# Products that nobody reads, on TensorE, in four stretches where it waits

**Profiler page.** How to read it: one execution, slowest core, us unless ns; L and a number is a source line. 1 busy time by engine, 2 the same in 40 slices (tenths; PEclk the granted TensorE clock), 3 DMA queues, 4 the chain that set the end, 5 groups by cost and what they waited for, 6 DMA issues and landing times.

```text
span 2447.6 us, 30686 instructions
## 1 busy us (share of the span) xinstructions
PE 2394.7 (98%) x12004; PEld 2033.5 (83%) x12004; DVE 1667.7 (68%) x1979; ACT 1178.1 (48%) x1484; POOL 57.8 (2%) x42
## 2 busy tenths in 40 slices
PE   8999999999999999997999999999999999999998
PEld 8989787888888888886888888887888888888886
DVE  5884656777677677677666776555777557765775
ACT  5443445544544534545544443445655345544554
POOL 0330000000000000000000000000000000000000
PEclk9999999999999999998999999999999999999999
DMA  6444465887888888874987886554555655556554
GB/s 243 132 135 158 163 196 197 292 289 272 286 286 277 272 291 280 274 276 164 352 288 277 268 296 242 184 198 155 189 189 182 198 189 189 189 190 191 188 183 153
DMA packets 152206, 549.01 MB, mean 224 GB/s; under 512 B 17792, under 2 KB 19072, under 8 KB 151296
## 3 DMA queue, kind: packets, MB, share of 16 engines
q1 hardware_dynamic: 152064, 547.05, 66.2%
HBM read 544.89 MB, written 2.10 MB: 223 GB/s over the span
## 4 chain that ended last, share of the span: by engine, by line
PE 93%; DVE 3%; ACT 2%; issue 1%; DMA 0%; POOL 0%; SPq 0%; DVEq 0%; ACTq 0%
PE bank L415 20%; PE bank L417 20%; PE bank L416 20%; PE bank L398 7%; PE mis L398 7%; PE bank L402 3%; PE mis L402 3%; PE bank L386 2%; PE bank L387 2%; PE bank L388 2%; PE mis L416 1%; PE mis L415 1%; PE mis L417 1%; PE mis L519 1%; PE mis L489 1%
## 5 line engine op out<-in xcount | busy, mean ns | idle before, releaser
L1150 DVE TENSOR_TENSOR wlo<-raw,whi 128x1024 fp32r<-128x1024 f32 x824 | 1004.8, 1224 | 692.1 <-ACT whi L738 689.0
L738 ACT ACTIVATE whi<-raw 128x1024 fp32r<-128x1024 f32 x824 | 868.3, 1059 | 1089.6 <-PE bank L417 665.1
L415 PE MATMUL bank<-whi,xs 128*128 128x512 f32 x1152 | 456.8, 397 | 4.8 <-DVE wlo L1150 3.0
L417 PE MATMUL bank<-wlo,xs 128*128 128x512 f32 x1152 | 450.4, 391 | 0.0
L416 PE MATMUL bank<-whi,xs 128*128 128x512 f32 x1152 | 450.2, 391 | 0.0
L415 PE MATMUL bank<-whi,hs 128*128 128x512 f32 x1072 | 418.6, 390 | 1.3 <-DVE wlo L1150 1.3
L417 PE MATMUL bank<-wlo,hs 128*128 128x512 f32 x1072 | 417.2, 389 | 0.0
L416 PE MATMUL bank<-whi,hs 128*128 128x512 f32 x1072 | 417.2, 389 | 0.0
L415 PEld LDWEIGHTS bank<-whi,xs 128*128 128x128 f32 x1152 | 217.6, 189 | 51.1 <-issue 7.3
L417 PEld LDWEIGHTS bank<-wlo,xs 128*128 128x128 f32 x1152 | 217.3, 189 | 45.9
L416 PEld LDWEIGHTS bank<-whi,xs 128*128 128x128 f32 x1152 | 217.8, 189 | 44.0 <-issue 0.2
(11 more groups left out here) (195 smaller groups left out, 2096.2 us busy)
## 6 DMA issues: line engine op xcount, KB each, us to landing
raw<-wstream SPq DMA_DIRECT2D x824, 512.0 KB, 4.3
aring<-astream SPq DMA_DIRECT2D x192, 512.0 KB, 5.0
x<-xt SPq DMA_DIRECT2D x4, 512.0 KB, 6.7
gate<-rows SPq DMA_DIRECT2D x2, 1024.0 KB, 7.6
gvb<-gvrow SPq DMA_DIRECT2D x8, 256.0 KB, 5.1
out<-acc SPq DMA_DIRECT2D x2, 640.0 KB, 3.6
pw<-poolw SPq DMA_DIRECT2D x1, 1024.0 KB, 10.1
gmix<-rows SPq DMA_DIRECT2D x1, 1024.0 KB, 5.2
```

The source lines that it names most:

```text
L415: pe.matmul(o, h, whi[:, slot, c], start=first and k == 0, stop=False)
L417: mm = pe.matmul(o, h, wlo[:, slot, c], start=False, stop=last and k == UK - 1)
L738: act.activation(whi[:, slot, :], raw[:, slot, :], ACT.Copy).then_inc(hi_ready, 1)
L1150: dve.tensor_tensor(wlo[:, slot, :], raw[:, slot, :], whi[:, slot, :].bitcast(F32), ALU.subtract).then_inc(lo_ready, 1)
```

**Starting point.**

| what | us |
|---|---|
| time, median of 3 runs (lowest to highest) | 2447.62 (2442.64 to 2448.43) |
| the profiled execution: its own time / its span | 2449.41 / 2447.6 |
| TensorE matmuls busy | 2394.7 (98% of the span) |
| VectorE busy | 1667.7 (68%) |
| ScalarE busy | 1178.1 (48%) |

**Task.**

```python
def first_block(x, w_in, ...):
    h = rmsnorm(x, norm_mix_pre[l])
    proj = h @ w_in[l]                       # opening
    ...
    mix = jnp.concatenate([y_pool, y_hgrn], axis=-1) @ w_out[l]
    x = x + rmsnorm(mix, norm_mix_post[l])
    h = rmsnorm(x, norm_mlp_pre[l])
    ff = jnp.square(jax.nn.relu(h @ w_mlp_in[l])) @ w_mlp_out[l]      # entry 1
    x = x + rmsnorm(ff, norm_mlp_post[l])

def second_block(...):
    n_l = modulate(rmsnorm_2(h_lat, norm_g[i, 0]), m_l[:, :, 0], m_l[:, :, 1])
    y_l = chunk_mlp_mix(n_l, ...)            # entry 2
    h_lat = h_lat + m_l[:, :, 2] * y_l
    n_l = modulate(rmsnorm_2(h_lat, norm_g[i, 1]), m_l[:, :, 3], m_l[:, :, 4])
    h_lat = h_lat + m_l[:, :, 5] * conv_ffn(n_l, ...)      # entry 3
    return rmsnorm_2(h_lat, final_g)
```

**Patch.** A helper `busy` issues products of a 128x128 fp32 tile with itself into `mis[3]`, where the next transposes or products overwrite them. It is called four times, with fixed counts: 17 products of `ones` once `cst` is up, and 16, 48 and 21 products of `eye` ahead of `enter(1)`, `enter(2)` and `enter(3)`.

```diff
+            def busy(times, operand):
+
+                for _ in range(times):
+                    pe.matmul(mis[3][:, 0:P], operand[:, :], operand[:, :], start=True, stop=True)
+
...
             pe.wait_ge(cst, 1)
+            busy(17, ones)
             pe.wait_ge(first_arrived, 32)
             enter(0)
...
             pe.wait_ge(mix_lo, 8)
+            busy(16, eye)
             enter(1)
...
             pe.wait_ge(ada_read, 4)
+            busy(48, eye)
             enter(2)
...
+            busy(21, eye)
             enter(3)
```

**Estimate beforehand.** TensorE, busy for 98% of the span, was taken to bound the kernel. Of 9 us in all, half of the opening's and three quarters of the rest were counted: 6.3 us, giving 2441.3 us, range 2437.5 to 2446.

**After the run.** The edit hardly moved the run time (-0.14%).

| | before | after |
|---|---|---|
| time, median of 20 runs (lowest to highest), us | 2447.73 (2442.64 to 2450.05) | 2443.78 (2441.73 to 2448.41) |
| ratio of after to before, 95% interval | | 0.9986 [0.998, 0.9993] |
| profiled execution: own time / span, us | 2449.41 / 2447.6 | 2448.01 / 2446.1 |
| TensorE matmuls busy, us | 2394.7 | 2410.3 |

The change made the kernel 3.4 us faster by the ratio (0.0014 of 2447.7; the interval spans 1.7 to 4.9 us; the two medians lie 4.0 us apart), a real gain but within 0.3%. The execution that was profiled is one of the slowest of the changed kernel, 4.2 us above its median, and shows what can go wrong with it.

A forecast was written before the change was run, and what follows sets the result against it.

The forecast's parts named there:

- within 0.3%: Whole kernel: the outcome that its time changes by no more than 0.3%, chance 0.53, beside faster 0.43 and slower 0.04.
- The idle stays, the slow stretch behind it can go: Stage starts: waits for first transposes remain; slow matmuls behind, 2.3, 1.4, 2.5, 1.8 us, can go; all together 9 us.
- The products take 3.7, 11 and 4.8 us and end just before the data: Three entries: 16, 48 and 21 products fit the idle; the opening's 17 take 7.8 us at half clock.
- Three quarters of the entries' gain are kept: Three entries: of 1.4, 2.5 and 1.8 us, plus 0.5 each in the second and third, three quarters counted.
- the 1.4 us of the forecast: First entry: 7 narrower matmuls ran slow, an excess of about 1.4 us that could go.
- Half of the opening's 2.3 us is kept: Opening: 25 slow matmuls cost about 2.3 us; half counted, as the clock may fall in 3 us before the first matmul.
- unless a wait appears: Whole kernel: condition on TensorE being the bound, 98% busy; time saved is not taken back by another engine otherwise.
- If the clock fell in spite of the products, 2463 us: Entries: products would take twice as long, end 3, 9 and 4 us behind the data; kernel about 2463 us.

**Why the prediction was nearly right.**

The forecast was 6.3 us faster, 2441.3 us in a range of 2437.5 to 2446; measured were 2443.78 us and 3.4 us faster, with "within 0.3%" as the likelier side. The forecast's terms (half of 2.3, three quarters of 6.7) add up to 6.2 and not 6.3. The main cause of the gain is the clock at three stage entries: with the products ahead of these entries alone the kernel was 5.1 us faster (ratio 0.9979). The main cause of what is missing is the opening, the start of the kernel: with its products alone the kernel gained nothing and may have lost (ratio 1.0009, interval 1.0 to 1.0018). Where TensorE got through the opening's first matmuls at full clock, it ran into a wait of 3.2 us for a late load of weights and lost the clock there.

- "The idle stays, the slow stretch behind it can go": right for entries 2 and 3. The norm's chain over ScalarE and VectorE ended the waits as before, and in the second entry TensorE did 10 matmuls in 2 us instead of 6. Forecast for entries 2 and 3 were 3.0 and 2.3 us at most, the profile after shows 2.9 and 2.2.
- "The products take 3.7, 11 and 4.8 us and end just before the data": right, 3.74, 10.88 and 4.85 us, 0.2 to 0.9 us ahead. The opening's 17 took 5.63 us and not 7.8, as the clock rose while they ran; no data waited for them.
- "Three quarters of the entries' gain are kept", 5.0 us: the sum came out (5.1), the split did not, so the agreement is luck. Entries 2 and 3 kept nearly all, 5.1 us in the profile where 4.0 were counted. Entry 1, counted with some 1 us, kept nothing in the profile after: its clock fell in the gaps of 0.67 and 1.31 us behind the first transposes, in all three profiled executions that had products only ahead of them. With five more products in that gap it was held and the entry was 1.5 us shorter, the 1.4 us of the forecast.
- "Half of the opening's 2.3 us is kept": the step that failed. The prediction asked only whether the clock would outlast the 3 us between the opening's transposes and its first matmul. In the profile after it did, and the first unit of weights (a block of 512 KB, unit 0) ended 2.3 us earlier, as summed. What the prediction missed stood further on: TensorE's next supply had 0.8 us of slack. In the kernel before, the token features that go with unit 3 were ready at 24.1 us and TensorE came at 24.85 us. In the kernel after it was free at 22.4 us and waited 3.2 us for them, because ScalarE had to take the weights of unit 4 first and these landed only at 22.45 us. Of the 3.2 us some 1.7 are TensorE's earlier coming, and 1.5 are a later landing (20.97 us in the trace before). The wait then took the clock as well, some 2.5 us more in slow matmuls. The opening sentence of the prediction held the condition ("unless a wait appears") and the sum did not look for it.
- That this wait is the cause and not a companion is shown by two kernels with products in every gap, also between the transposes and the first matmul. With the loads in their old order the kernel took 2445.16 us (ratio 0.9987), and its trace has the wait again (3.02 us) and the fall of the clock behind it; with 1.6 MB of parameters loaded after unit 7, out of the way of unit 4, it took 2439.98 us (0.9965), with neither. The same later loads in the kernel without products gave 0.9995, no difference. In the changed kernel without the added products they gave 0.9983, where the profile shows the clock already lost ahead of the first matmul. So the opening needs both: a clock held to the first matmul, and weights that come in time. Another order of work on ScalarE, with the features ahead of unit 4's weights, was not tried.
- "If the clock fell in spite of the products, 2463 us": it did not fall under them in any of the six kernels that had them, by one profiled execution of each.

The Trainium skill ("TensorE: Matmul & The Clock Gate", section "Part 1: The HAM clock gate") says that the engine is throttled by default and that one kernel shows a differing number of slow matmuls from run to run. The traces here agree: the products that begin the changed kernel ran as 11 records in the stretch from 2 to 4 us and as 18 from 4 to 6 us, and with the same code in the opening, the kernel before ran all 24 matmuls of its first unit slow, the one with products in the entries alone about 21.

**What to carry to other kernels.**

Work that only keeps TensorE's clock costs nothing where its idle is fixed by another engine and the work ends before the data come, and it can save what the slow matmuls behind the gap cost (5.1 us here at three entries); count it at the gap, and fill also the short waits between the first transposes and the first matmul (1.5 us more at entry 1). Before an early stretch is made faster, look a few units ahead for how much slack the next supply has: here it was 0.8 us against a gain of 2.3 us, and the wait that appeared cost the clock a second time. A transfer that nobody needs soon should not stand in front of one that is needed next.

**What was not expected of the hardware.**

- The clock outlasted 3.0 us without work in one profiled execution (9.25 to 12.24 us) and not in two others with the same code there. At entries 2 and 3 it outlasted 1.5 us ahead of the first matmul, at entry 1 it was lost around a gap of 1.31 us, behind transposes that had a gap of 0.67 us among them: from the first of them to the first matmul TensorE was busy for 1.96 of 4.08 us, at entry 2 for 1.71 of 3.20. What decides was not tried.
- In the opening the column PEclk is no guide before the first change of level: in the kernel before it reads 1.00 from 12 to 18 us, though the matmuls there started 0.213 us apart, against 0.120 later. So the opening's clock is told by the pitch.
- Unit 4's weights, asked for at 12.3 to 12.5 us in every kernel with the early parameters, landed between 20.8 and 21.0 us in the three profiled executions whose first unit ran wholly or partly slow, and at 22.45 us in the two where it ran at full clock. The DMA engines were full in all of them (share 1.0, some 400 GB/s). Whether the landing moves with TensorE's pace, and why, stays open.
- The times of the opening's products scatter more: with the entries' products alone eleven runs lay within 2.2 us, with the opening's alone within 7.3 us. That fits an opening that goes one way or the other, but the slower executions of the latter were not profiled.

--------------------------------

- _YOUR GOAL_: Copy each line of the listing that carries the string "highest".

- _SOLUTION TO THIS EXERCISE_:
| time, median of 3 runs (lowest to highest) | 2447.62 (2442.64 to 2448.43) |
| time, median of 20 runs (lowest to highest), us | 2447.73 (2442.64 to 2450.05) | 2443.78 (2441.73 to 2448.41) |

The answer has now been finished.